Exercise:
For every line in the records below that holds "reads", make a copy.

Top of Records for this exercise

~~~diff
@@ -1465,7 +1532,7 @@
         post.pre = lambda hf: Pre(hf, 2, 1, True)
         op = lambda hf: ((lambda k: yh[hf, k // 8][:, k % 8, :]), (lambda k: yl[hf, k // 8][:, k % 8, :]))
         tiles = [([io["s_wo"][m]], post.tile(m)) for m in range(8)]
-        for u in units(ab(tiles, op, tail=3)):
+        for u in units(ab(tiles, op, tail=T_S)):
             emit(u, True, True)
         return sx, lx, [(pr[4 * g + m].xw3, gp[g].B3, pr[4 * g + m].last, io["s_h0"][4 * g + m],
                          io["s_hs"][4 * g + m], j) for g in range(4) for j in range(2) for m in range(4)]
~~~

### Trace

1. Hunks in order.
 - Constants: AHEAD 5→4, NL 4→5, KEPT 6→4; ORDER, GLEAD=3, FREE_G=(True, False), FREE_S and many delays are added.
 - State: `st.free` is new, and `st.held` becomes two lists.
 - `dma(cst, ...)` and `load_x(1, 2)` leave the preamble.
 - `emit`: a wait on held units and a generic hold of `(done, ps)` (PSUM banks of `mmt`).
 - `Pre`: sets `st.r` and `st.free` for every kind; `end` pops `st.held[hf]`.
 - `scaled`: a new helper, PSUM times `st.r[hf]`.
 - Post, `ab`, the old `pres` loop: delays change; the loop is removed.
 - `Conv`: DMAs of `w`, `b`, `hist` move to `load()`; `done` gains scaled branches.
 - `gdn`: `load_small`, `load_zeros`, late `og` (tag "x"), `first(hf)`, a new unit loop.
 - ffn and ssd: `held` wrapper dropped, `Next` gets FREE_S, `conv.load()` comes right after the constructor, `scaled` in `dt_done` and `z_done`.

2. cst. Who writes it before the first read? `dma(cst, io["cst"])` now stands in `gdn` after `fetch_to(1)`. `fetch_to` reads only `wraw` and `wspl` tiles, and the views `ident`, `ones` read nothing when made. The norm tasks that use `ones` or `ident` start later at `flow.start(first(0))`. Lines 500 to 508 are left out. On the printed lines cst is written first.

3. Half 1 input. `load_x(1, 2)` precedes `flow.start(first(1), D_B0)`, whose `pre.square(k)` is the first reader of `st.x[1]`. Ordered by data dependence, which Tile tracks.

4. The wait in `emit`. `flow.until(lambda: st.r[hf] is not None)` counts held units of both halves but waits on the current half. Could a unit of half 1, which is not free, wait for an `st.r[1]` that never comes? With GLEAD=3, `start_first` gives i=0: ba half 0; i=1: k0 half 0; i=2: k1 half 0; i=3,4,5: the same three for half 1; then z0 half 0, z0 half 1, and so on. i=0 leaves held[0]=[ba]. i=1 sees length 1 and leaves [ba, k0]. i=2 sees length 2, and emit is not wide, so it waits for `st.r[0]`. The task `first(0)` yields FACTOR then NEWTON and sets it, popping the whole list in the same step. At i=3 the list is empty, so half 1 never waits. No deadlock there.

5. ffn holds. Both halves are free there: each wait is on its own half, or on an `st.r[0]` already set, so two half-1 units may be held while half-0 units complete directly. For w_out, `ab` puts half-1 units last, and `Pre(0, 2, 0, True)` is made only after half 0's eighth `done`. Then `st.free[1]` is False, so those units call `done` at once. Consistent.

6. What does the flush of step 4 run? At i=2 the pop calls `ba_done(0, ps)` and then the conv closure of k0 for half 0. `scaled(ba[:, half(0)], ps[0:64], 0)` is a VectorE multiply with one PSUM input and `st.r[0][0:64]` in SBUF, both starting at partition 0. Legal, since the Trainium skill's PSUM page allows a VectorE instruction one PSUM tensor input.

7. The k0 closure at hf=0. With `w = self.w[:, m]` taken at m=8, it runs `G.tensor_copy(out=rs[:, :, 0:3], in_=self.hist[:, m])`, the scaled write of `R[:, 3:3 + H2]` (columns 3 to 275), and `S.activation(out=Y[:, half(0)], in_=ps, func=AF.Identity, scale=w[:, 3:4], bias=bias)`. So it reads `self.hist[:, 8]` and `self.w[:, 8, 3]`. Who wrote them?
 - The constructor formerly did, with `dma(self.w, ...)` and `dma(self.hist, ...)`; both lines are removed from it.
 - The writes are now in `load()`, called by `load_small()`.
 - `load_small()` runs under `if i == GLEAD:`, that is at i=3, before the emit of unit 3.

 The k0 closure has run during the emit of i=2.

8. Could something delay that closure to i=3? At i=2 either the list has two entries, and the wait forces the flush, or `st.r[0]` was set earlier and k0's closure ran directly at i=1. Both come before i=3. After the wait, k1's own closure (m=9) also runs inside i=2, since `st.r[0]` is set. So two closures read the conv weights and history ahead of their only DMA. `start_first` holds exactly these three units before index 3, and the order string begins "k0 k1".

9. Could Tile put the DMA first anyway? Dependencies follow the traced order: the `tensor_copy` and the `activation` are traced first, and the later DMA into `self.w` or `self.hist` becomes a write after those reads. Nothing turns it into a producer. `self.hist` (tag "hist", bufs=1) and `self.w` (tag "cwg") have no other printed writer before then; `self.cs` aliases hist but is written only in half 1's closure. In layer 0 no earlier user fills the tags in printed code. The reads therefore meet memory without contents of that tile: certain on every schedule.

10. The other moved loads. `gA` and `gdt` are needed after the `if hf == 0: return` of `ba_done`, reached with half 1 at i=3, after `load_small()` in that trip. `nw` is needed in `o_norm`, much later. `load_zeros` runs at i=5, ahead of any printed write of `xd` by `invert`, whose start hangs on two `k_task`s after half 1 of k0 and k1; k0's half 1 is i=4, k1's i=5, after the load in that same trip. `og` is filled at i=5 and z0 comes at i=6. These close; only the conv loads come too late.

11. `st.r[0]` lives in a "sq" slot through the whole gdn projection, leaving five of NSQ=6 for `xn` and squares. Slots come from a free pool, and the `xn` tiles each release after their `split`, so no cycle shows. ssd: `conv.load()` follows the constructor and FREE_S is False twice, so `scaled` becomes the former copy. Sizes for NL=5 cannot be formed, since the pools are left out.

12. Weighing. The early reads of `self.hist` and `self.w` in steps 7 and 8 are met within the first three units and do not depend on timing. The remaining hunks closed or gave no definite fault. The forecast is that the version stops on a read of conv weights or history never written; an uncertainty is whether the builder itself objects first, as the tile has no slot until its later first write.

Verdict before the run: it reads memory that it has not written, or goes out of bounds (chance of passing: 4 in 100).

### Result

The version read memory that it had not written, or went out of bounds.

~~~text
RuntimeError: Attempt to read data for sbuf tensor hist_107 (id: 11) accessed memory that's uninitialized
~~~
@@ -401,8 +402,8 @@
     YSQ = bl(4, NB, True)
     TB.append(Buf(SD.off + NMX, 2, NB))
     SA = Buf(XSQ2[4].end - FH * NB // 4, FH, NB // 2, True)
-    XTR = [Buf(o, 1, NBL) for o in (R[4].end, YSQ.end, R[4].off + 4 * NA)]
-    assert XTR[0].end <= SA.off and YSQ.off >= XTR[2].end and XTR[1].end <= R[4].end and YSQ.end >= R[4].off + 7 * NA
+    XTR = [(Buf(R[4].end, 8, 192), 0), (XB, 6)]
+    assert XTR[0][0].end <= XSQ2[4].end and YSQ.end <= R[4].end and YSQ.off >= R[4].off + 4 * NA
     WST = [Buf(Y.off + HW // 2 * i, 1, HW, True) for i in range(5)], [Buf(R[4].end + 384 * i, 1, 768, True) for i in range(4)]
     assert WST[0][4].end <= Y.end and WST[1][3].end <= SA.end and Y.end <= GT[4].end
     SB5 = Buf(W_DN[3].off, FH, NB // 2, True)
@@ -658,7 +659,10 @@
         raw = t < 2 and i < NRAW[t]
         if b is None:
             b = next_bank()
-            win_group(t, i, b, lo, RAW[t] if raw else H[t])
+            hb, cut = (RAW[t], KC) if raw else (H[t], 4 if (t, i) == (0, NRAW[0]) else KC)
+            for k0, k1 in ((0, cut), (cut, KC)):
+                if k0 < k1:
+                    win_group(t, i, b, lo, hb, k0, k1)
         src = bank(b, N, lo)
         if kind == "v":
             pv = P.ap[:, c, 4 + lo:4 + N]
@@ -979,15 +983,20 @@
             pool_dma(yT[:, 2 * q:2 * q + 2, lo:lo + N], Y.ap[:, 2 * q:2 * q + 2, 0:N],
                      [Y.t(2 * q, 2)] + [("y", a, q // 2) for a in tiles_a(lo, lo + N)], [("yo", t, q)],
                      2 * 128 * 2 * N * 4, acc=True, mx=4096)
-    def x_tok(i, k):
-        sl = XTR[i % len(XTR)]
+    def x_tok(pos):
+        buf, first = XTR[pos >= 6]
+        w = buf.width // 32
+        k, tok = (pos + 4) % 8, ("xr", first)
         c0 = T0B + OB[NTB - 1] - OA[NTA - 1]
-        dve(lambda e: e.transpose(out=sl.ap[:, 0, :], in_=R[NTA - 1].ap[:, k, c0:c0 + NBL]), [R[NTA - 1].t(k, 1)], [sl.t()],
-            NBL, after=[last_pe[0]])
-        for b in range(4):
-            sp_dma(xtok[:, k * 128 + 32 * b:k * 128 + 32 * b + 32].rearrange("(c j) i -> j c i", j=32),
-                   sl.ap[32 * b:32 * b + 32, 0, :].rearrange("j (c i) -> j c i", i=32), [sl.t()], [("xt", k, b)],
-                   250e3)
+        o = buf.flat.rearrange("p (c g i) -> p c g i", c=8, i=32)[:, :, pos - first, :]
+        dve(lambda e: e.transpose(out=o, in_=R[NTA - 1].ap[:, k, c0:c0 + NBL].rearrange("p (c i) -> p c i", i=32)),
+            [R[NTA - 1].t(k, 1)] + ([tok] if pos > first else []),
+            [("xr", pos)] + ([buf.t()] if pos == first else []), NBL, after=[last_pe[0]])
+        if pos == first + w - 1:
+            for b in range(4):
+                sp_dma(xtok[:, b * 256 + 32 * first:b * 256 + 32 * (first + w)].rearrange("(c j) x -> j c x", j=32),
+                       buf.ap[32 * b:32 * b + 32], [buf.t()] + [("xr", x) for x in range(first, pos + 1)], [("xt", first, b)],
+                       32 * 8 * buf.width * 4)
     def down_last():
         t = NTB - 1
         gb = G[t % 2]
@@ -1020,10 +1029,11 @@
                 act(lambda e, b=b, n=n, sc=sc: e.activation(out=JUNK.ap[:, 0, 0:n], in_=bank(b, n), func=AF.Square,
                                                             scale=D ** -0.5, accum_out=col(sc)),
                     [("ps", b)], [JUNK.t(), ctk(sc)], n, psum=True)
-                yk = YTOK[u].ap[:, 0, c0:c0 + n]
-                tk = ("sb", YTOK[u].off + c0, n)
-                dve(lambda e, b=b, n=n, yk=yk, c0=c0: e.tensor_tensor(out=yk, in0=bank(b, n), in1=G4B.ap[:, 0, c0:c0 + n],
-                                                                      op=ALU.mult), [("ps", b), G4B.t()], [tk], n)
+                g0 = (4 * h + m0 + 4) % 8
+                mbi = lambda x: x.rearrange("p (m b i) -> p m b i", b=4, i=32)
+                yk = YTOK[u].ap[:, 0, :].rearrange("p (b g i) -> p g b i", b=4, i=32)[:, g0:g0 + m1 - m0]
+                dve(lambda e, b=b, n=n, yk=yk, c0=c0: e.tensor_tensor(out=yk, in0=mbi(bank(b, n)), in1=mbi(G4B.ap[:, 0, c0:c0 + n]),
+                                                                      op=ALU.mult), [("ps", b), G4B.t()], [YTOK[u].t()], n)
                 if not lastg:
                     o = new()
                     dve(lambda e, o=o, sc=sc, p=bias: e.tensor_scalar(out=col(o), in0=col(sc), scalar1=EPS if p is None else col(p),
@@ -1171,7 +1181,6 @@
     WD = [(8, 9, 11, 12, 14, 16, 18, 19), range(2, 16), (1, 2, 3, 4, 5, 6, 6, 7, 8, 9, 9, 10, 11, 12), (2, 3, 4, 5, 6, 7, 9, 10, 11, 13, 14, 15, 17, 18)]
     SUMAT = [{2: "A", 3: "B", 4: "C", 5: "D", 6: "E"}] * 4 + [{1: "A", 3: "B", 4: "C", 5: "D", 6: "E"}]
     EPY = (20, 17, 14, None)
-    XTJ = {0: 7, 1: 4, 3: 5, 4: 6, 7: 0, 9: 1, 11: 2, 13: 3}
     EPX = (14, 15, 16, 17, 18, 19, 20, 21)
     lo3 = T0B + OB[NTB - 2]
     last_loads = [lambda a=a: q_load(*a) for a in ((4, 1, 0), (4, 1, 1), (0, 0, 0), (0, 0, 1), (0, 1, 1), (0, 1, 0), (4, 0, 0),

Bottom of Records for this exercise

Answer to the problem:
2. cst. Who writes it before the first read? `dma(cst, io["cst"])` now stands in `gdn` after `fetch_to(1)`. `fetch_to` reads only `wraw` and `wspl` tiles, and the views `ident`, `ones` read nothing when made. The norm tasks that use `ones` or `ident` start later at `flow.start(first(0))`. Lines 500 to 508 are left out. On the printed lines cst is written first.
7. The k0 closure at hf=0. With `w = self.w[:, m]` taken at m=8, it runs `G.tensor_copy(out=rs[:, :, 0:3], in_=self.hist[:, m])`, the scaled write of `R[:, 3:3 + H2]` (columns 3 to 275), and `S.activation(out=Y[:, half(0)], in_=ps, func=AF.Identity, scale=w[:, 3:4], bias=bias)`. So it reads `self.hist[:, 8]` and `self.w[:, 8, 3]`. Who wrote them?
9. Could Tile put the DMA first anyway? Dependencies follow the traced order: the `tensor_copy` and the `activation` are traced first, and the later DMA into `self.w` or `self.hist` becomes a write after those reads. Nothing turns it into a producer. `self.hist` (tag "hist", bufs=1) and `self.w` (tag "cwg") have no other printed writer before then; `self.cs` aliases hist but is written only in half 1's closure. In layer 0 no earlier user fills the tags in printed code. The reads therefore meet memory without contents of that tile: certain on every schedule.
12. Weighing. The early reads of `self.hist` and `self.w` in steps 7 and 8 are met within the first three units and do not depend on timing. The remaining hunks closed or gave no definite fault. The forecast is that the version stops on a read of conv weights or history never written; an uncertainty is whether the builder itself objects first, as the tile has no slot until its later first write.
Verdict before the run: it reads memory that it has not written, or goes out of bounds (chance of passing: 4 in 100).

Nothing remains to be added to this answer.